» **SOURCE DATA**:
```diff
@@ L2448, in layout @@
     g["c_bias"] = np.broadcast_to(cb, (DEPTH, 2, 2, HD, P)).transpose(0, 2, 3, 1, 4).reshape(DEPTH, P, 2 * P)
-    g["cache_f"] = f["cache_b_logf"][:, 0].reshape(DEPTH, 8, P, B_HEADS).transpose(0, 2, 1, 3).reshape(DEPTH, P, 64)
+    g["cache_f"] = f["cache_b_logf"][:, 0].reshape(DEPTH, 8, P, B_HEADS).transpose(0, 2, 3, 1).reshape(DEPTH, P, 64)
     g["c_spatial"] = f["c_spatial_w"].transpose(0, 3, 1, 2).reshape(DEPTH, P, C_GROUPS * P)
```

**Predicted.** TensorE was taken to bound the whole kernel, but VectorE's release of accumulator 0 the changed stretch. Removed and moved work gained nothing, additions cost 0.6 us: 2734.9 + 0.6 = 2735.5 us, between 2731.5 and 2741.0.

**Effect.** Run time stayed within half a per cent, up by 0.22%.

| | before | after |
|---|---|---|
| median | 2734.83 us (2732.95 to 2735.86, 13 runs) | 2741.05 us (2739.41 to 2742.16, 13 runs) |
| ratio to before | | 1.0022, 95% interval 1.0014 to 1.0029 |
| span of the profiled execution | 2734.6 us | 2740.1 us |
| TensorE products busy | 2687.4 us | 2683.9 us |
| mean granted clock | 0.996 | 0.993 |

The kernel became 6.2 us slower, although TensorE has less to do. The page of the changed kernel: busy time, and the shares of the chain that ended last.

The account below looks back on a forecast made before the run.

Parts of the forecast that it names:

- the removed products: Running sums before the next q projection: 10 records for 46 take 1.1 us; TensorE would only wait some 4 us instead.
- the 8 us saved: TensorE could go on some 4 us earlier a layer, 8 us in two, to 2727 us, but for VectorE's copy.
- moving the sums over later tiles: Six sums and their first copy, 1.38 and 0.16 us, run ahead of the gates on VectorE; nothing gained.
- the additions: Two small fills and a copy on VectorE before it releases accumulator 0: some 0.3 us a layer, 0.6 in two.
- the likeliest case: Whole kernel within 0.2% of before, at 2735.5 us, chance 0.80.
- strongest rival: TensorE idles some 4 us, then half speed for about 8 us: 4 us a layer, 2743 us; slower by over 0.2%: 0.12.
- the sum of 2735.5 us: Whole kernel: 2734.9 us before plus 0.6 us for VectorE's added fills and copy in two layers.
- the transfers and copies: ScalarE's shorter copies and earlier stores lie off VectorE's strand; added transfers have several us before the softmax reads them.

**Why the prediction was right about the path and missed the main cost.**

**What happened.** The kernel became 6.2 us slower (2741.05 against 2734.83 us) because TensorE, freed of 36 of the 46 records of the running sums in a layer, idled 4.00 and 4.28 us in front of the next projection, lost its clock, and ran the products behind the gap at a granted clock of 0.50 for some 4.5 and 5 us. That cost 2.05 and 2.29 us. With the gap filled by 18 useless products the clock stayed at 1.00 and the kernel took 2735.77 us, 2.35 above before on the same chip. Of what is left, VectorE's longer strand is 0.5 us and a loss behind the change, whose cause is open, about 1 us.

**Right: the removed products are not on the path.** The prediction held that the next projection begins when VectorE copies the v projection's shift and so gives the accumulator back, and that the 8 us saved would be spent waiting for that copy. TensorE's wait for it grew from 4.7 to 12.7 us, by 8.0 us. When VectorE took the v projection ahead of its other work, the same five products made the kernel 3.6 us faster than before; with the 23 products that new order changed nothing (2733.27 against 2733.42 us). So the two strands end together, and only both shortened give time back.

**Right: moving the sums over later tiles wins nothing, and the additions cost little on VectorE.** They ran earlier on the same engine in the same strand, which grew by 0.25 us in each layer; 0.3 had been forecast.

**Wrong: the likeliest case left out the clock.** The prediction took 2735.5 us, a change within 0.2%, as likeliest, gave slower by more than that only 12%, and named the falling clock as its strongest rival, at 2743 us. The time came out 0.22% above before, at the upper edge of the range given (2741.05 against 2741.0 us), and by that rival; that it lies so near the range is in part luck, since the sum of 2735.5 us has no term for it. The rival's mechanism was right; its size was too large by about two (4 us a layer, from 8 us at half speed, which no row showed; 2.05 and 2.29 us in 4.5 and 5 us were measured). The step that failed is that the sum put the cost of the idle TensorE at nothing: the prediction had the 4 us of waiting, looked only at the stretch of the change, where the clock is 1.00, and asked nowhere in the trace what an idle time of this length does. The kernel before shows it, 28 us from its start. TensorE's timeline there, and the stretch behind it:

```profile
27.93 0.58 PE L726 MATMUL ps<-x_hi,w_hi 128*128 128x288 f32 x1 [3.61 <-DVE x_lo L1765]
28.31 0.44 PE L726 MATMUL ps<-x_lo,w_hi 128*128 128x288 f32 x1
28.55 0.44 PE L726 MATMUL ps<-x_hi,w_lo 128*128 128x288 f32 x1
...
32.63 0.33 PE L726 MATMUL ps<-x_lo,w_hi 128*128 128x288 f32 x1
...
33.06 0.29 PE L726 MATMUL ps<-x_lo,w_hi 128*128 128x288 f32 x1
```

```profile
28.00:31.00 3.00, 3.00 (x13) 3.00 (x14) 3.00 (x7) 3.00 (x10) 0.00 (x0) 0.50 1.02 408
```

» **REQUIREMENT**: Could you work out how many lines above contain the string "forecast"? Answer with the number only.

» **EXERCISE RESULT**: 3